* **TASK TO COMPLETE**
In the entries below, find each line with the word "dict" and return it.

[Data records]
Content starts

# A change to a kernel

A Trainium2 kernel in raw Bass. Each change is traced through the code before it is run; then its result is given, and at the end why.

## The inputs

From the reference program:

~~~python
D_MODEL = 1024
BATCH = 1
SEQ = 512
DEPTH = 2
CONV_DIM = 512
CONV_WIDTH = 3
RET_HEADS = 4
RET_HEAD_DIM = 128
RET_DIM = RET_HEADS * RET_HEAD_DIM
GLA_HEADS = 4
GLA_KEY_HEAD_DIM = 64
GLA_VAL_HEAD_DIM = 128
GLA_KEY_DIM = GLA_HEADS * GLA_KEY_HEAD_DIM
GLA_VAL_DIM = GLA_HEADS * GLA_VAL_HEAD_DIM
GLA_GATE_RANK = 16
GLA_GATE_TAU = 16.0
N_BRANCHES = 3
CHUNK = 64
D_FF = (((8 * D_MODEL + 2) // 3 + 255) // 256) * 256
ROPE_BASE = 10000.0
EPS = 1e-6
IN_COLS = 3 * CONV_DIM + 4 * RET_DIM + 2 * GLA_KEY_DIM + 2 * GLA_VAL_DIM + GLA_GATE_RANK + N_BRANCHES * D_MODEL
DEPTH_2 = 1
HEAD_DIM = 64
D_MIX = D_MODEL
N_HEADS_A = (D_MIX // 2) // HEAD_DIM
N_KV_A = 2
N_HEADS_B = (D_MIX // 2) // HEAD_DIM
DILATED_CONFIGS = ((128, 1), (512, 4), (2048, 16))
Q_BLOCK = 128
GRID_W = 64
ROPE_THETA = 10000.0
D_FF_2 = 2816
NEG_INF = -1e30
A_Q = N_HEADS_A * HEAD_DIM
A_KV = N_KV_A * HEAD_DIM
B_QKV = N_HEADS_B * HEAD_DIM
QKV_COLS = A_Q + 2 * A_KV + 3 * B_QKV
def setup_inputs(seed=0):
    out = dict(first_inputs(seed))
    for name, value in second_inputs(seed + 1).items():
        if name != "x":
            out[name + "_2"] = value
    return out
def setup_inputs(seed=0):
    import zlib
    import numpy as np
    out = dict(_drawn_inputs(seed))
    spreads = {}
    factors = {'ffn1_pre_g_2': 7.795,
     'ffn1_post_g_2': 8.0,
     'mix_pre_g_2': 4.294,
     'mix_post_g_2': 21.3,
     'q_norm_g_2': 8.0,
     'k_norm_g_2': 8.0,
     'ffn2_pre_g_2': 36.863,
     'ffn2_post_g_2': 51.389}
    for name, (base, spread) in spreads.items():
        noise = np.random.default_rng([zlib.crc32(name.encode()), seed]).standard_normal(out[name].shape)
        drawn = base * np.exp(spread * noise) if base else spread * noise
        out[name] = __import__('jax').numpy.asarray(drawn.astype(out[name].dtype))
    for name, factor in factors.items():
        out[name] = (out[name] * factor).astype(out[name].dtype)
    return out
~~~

Content ends

* **EXPECTED OUTPUT**
    out = dict(first_inputs(seed))
    out = dict(_drawn_inputs(seed))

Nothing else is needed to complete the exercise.